What is required: Transcribe the data below verbatim from the line with "once, in half 0." to the line with "4. Control flow: is". Include both of those lines.

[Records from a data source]
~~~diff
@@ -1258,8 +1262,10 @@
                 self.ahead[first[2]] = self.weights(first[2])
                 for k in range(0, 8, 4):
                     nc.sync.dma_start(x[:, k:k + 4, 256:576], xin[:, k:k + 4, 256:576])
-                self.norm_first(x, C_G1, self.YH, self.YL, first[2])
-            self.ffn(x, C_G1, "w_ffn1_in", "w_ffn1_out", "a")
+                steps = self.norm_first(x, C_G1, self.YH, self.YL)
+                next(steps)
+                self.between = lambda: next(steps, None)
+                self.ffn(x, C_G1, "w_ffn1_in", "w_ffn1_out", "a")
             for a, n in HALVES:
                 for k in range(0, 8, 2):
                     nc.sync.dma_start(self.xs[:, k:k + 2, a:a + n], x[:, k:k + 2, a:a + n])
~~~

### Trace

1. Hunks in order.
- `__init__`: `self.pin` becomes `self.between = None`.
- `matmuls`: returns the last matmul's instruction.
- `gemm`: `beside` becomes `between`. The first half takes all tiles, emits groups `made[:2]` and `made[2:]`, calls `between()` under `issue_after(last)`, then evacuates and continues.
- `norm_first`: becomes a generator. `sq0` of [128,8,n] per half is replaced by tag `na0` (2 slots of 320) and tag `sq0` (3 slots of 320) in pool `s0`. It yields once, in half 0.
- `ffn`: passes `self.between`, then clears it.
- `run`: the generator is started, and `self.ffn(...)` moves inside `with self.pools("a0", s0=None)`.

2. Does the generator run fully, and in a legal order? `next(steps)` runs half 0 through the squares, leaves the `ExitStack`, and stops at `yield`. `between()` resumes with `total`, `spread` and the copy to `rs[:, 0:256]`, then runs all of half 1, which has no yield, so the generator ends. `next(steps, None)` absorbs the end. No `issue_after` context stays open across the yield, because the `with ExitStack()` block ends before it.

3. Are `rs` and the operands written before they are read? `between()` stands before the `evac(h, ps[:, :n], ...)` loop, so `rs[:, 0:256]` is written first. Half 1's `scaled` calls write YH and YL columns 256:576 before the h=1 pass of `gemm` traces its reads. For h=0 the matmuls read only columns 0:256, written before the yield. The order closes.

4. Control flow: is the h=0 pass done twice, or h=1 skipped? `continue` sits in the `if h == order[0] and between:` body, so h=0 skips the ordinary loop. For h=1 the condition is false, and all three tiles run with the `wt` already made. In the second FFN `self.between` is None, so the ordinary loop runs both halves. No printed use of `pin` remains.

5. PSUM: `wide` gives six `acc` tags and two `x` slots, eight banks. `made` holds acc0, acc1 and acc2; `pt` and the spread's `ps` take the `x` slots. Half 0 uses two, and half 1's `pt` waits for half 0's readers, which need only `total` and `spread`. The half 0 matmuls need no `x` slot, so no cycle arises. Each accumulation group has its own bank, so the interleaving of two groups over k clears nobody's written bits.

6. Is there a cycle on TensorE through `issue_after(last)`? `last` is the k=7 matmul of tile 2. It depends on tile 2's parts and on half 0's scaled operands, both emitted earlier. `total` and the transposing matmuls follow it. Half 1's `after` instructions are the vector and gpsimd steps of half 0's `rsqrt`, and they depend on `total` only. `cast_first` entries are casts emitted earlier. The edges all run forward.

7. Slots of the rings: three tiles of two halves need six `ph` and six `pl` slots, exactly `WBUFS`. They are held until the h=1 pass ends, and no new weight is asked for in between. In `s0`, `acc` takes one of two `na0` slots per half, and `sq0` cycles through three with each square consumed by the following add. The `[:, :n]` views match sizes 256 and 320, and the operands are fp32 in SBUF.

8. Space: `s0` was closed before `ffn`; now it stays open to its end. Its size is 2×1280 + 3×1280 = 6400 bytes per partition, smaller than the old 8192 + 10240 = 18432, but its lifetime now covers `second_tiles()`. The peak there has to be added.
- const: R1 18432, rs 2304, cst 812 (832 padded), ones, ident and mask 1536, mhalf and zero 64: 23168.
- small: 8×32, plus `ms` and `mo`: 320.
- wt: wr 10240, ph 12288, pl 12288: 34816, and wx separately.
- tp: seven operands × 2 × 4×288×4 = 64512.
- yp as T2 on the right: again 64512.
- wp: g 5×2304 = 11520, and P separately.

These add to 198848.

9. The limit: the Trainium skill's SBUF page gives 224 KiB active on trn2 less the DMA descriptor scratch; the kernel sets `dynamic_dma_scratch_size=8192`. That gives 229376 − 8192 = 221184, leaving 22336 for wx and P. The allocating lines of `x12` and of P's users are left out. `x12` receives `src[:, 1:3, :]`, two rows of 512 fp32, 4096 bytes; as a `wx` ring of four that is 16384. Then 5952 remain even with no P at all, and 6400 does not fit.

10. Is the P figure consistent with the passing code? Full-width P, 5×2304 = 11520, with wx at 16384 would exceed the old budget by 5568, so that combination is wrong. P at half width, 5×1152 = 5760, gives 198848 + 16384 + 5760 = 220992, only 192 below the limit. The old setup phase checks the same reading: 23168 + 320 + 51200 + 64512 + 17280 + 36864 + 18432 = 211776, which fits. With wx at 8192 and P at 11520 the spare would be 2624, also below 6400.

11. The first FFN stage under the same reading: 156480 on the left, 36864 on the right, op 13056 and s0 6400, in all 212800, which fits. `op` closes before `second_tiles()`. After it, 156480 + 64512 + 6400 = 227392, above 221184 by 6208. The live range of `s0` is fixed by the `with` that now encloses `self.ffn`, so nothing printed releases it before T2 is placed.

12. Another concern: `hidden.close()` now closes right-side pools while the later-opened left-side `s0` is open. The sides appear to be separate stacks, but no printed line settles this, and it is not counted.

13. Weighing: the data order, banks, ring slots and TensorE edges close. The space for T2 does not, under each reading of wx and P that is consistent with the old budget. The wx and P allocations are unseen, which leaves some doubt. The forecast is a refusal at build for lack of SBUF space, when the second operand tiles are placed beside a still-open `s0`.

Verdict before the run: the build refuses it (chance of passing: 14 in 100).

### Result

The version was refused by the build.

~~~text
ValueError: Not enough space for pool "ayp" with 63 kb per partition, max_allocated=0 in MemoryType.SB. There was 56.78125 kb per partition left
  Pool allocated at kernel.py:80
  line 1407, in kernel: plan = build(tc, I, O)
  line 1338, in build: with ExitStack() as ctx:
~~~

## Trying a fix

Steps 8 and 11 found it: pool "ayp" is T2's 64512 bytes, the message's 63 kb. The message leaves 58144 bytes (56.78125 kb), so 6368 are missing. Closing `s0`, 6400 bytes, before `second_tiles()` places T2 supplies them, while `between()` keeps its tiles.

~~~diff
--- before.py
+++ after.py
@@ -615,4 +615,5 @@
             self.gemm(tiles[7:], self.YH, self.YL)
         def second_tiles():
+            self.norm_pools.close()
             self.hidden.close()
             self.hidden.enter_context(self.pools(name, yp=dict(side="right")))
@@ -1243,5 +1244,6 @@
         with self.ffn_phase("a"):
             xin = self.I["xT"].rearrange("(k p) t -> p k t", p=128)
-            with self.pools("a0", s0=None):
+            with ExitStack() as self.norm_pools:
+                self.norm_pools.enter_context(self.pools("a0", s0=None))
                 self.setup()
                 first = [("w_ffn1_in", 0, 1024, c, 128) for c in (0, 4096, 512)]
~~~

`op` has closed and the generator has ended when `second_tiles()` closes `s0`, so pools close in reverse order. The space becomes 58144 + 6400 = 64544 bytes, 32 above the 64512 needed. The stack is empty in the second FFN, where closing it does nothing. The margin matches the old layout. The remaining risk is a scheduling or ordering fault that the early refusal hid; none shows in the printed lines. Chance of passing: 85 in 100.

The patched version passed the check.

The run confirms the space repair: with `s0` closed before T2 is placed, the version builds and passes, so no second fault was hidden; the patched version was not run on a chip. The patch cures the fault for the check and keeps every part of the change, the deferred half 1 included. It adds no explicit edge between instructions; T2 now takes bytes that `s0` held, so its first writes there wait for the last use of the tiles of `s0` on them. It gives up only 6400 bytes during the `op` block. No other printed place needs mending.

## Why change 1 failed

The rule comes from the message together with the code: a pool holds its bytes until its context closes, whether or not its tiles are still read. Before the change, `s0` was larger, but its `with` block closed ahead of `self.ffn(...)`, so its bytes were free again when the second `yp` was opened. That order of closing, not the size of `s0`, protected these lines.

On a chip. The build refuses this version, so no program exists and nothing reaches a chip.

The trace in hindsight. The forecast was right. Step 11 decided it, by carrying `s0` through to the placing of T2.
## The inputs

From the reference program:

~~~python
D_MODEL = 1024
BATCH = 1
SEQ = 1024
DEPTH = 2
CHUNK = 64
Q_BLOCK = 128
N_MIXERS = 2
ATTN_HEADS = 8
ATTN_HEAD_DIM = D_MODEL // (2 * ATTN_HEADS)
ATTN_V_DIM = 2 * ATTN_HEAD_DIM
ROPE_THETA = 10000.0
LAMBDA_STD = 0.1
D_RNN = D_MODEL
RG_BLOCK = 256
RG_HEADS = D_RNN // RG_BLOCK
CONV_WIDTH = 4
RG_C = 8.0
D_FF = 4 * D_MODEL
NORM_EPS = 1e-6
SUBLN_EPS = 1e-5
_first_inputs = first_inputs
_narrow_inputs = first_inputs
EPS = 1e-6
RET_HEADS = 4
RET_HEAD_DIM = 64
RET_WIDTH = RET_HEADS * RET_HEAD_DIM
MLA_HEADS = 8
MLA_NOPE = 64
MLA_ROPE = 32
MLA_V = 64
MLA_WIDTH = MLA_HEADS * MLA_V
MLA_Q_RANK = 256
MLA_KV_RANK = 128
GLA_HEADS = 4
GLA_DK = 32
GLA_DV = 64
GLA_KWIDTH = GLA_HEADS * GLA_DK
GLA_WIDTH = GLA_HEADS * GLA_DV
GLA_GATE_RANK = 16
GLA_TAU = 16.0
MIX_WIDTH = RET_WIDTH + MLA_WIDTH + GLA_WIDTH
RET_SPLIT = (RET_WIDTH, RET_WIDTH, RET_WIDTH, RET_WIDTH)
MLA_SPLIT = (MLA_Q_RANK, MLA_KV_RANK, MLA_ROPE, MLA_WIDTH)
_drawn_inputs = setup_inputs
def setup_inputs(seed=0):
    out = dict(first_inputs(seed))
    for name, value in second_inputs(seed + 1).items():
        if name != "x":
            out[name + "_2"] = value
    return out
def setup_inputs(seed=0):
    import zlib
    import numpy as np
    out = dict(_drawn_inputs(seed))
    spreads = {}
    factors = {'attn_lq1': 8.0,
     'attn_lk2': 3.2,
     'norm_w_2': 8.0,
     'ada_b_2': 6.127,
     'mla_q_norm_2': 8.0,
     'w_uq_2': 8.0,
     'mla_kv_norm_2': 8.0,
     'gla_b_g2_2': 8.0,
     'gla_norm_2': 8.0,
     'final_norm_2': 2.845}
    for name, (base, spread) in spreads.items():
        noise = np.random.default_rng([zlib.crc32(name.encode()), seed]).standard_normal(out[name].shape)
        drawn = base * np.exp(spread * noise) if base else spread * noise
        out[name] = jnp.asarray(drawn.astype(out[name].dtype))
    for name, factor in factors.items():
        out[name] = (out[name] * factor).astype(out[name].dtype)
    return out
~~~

Answer for the task:
- `norm_first`: becomes a generator. `sq0` of [128,8,n] per half is replaced by tag `na0` (2 slots of 320) and tag `sq0` (3 slots of 320) in pool `s0`. It yields once, in half 0.
- `ffn`: passes `self.between`, then clears it.
- `run`: the generator is started, and `self.ffn(...)` moves inside `with self.pools("a0", s0=None)`.

2. Does the generator run fully, and in a legal order? `next(steps)` runs half 0 through the squares, leaves the `ExitStack`, and stops at `yield`. `between()` resumes with `total`, `spread` and the copy to `rs[:, 0:256]`, then runs all of half 1, which has no yield, so the generator ends. `next(steps, None)` absorbs the end. No `issue_after` context stays open across the yield, because the `with ExitStack()` block ends before it.

3. Are `rs` and the operands written before they are read? `between()` stands before the `evac(h, ps[:, :n], ...)` loop, so `rs[:, 0:256]` is written first. Half 1's `scaled` calls write YH and YL columns 256:576 before the h=1 pass of `gemm` traces its reads. For h=0 the matmuls read only columns 0:256, written before the yield. The order closes.

4. Control flow: is the h=0 pass done twice, or h=1 skipped? `continue` sits in the `if h == order[0] and between:` body, so h=0 skips the ordinary loop. For h=1 the condition is false, and all three tiles run with the `wt` already made. In the second FFN `self.between` is None, so the ordinary loop runs both halves. No printed use of `pin` remains.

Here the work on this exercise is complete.